### What to work on
Check every line of the data and copy the ones where "queues" appears.

**** Records supplied

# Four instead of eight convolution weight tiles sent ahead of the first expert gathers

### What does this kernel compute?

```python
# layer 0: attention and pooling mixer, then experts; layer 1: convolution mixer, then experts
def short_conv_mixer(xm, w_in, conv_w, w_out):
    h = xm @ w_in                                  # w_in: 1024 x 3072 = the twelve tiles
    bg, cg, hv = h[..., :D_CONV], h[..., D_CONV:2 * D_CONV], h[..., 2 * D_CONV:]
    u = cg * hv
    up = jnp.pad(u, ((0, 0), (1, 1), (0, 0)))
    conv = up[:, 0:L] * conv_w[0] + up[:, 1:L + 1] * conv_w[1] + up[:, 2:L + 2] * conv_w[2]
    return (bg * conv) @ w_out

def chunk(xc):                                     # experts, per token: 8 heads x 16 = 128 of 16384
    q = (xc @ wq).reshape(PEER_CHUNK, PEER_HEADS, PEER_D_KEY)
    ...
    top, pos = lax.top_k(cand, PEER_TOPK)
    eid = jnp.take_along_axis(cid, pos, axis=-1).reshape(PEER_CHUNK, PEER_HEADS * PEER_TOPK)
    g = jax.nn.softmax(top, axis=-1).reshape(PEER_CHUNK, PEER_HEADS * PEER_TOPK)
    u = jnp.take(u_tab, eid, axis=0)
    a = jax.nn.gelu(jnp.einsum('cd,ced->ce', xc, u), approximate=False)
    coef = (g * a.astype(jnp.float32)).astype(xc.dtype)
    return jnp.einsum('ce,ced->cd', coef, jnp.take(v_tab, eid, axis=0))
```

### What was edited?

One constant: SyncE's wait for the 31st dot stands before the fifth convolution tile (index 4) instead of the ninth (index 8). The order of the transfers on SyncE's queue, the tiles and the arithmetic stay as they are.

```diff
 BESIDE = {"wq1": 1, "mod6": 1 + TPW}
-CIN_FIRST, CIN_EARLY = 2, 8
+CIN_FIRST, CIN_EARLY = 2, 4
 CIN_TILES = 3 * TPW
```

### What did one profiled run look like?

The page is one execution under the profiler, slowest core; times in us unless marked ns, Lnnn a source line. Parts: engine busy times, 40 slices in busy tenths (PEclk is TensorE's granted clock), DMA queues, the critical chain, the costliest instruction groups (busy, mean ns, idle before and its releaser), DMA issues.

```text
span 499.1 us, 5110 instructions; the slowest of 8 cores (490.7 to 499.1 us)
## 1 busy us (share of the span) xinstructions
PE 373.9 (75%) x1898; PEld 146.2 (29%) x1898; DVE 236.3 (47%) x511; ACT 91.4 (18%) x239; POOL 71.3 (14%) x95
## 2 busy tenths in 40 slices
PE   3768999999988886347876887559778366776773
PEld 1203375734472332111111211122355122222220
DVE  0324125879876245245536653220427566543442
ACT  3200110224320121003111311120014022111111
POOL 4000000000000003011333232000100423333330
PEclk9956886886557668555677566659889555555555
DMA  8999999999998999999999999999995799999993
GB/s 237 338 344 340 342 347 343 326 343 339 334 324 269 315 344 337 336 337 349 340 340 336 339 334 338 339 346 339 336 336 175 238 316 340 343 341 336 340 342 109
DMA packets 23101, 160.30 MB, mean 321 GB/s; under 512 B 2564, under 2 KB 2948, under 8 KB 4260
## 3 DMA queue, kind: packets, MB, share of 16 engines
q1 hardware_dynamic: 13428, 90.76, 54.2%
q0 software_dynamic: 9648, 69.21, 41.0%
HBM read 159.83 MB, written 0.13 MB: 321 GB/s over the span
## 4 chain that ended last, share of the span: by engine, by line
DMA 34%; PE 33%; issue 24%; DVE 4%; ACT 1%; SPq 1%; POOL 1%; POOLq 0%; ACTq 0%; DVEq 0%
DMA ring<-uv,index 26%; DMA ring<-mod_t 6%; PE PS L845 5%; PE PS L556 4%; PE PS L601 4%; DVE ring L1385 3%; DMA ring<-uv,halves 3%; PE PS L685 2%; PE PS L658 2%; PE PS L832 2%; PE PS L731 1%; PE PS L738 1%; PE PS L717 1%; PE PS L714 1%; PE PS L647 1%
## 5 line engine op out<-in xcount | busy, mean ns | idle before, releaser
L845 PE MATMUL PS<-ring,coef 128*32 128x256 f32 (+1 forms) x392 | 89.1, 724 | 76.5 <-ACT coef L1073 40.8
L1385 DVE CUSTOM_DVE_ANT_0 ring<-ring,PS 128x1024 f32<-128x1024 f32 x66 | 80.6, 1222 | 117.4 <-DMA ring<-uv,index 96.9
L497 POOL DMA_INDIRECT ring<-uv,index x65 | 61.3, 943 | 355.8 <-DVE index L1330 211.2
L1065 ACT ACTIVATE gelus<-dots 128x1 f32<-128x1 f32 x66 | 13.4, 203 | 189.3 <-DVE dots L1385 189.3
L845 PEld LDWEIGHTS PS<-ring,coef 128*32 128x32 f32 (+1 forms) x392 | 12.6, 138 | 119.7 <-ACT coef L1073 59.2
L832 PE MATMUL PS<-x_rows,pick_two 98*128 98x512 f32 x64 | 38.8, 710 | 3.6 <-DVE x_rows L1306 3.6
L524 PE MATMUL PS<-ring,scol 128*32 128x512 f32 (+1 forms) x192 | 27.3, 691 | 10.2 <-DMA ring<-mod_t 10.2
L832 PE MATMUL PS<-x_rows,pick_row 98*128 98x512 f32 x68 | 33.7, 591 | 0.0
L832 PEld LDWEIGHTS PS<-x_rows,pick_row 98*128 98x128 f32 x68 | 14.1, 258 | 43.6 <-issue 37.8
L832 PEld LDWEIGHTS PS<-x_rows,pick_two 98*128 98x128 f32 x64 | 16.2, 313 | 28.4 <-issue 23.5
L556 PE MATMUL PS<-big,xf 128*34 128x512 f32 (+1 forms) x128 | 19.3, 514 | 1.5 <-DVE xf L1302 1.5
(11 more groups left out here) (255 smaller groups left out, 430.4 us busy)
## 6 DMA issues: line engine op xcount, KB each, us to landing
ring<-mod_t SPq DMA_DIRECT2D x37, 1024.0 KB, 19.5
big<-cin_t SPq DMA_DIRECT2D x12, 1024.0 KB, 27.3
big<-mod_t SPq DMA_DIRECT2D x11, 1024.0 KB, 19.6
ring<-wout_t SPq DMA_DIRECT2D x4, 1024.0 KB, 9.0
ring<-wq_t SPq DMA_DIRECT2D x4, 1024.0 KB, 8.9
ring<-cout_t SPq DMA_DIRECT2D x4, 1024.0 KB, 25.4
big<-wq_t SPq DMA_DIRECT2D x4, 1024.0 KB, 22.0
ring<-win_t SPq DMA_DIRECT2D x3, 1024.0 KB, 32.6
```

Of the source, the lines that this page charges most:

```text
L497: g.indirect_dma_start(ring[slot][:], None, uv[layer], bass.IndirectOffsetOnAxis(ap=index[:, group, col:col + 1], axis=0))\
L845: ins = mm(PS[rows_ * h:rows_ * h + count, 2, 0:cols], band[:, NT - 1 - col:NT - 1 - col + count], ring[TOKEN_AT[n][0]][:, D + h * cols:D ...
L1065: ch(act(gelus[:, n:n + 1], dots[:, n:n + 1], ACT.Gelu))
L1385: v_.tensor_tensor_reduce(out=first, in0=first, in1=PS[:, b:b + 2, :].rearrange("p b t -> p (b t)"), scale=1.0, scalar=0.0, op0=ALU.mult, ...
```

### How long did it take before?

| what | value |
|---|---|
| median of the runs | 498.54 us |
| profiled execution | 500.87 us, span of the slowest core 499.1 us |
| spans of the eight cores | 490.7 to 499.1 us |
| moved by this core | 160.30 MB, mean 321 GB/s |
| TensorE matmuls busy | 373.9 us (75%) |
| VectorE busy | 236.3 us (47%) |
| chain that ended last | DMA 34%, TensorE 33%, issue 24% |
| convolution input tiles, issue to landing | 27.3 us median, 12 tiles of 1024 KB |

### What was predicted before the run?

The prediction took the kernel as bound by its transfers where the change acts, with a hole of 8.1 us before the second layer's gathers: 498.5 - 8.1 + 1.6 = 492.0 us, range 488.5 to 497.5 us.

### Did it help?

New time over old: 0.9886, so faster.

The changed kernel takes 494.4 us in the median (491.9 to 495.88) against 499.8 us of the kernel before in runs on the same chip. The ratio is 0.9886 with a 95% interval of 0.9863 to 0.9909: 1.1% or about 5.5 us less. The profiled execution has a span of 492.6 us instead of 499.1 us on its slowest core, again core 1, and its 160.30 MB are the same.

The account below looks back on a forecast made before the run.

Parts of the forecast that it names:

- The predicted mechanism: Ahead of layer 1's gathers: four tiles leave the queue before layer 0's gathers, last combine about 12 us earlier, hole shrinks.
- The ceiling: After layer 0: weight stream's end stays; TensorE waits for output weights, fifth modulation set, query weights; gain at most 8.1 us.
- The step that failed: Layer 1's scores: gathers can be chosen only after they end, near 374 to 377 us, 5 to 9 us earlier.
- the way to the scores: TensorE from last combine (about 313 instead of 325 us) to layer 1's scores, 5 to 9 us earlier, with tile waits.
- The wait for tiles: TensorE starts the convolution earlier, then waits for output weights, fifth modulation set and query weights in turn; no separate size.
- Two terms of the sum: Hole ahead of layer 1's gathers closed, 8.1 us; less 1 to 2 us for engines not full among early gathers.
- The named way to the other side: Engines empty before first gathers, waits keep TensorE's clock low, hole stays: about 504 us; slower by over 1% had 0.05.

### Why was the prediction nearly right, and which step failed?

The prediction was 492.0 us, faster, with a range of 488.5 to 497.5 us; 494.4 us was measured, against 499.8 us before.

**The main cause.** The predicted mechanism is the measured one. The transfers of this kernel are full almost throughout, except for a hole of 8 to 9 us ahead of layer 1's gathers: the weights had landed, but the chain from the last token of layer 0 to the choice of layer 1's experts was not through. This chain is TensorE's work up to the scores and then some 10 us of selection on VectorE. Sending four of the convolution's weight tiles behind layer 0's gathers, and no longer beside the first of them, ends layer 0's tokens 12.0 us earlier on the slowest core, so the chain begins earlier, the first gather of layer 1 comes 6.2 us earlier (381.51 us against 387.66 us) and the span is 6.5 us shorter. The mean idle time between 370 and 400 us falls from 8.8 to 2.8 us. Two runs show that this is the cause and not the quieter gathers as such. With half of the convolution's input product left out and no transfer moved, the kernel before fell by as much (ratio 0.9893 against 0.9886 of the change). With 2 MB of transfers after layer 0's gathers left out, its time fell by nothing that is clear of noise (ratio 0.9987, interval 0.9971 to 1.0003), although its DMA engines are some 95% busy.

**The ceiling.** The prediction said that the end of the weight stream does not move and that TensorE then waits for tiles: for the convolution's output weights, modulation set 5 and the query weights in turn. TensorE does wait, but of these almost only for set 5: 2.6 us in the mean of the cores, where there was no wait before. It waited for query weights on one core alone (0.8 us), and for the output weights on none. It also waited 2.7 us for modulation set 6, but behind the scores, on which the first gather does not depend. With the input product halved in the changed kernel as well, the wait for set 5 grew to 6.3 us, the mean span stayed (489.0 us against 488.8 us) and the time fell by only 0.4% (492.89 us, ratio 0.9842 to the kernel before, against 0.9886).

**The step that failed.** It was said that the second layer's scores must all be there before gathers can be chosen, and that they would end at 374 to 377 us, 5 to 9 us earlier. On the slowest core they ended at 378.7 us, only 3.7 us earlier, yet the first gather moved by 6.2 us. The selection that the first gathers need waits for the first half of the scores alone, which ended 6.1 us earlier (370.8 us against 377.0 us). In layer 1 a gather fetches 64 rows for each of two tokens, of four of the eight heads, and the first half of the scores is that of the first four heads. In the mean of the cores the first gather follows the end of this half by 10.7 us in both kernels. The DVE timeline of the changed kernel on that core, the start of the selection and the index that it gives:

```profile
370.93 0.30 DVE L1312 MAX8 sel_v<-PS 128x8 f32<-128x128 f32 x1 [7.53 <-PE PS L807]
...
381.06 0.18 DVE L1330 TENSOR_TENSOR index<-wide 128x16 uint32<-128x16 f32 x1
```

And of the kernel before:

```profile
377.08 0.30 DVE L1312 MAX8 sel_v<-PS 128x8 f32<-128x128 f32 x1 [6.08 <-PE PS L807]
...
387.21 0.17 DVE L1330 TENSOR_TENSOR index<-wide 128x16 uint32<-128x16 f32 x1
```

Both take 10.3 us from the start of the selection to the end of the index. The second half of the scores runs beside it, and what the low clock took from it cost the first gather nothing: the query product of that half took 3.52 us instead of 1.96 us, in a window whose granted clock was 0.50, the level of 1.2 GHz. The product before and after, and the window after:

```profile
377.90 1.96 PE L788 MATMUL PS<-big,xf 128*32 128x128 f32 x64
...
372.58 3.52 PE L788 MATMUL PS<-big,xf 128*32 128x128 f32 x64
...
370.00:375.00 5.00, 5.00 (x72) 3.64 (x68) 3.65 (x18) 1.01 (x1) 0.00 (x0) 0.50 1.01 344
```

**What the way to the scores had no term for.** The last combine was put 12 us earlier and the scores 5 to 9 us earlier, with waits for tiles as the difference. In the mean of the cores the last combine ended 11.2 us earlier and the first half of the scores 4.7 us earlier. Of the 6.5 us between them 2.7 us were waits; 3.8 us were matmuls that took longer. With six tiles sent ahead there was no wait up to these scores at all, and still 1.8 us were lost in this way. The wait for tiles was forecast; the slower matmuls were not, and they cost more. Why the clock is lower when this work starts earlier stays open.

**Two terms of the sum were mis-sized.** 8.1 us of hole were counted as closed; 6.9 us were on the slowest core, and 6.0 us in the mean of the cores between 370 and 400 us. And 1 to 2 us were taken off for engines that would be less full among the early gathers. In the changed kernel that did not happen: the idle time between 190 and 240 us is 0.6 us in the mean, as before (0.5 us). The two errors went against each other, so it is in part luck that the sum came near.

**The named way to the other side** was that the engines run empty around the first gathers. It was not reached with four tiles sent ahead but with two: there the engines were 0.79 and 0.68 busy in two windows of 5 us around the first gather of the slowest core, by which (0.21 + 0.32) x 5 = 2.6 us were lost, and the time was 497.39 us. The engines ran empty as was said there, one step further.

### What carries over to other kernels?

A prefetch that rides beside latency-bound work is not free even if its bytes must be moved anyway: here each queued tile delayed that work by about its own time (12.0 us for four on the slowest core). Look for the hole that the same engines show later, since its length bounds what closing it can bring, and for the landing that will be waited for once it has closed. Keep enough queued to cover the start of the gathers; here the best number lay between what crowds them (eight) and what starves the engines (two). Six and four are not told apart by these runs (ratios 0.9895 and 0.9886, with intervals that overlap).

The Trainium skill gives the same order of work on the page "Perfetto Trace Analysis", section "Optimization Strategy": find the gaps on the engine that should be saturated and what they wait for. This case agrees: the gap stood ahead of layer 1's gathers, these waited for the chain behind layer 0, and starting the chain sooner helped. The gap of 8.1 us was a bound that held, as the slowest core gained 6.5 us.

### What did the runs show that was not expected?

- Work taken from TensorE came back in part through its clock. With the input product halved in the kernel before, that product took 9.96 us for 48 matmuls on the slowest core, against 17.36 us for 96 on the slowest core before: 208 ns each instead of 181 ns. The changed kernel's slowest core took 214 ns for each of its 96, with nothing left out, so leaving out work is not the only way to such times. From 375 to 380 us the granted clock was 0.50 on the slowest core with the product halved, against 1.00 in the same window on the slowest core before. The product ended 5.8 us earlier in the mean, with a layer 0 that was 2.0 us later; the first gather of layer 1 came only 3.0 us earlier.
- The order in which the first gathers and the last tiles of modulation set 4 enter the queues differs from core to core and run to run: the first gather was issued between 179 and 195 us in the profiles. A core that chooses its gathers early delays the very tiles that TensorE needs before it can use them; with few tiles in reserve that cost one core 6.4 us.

********

### Exercise response
The page is one execution under the profiler, slowest core; times in us unless marked ns, Lnnn a source line. Parts: engine busy times, 40 slices in busy tenths (PEclk is TensorE's granted clock), DMA queues, the critical chain, the costliest instruction groups (busy, mean ns, idle before and its releaser), DMA issues.
- The order in which the first gathers and the last tiles of modulation set 4 enter the queues differs from core to core and run to run: the first gather was issued between 179 and 195 us in the profiles. A core that chooses its gathers early delays the very tiles that TensorE needs before it can use them; with few tiles in reserve that cost one core 6.4 us.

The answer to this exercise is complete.